*TASK TO CARRY OUT:*
Where does the string "factors" occur in the records? Copy each line that holds it.

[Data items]
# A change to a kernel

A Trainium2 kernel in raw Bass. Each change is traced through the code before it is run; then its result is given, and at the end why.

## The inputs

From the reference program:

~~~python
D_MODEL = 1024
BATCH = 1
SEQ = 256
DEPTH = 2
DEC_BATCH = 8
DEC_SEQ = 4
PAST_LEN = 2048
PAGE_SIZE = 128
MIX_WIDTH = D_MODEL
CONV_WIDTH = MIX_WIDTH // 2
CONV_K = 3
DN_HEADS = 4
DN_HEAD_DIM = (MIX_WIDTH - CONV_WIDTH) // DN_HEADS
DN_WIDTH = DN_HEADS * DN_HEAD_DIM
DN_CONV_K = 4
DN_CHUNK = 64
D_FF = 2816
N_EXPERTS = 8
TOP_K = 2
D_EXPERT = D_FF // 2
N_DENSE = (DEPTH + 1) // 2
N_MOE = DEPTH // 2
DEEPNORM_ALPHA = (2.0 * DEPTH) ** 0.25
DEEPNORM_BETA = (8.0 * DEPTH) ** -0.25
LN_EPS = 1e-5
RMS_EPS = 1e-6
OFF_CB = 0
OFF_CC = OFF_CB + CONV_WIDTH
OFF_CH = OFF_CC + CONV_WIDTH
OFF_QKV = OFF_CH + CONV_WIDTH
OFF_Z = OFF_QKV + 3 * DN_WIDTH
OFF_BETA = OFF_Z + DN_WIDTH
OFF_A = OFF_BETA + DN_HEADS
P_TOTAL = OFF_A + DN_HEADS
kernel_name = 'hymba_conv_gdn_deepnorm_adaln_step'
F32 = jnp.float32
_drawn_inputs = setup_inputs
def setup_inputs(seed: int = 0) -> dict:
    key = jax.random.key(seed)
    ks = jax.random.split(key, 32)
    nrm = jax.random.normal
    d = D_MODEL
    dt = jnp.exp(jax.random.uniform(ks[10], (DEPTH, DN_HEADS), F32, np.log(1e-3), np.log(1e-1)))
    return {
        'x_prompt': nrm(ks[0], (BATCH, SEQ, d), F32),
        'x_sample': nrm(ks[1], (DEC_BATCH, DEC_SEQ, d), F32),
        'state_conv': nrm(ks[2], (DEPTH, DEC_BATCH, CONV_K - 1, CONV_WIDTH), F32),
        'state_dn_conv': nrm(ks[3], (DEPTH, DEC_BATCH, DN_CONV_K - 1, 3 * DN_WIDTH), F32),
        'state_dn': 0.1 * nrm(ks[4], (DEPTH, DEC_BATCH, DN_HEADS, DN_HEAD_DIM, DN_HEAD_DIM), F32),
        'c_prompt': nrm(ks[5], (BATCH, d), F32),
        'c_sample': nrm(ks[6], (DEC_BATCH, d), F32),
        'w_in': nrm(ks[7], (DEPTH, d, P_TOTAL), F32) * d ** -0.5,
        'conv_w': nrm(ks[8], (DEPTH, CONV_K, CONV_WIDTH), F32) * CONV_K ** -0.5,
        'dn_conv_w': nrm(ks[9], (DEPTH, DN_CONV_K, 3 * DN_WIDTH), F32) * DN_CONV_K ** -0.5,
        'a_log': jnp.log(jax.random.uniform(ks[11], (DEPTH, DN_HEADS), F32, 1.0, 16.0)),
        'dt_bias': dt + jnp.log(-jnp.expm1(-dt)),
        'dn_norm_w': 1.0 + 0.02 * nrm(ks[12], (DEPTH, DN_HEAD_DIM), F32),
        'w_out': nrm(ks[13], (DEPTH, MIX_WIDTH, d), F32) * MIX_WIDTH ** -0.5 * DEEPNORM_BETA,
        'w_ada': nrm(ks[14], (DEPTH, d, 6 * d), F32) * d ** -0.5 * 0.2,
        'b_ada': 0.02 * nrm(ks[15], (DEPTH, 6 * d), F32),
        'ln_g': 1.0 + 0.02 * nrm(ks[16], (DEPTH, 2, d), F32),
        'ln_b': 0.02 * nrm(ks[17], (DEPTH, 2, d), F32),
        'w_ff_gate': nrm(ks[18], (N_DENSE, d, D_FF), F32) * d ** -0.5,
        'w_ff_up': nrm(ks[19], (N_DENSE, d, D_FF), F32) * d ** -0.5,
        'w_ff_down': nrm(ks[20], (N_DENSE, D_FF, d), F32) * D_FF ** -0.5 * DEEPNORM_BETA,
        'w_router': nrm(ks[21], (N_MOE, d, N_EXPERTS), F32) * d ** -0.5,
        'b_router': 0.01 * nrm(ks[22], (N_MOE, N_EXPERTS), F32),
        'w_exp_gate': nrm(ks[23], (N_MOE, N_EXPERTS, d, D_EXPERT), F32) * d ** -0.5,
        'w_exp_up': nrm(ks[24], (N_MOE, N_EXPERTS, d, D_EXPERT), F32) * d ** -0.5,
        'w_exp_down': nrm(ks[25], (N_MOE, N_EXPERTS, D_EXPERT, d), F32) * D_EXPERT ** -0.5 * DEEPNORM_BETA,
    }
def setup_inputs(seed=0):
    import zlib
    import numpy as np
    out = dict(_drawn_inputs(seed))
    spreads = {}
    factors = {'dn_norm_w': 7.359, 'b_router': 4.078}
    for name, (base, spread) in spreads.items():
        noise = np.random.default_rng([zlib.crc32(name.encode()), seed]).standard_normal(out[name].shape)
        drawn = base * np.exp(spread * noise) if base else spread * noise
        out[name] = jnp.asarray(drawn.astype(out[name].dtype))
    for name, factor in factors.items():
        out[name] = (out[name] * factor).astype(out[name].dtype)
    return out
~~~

*YOUR SOLUTION:*
    factors = {'dn_norm_w': 7.359, 'b_router': 4.078}
    for name, factor in factors.items():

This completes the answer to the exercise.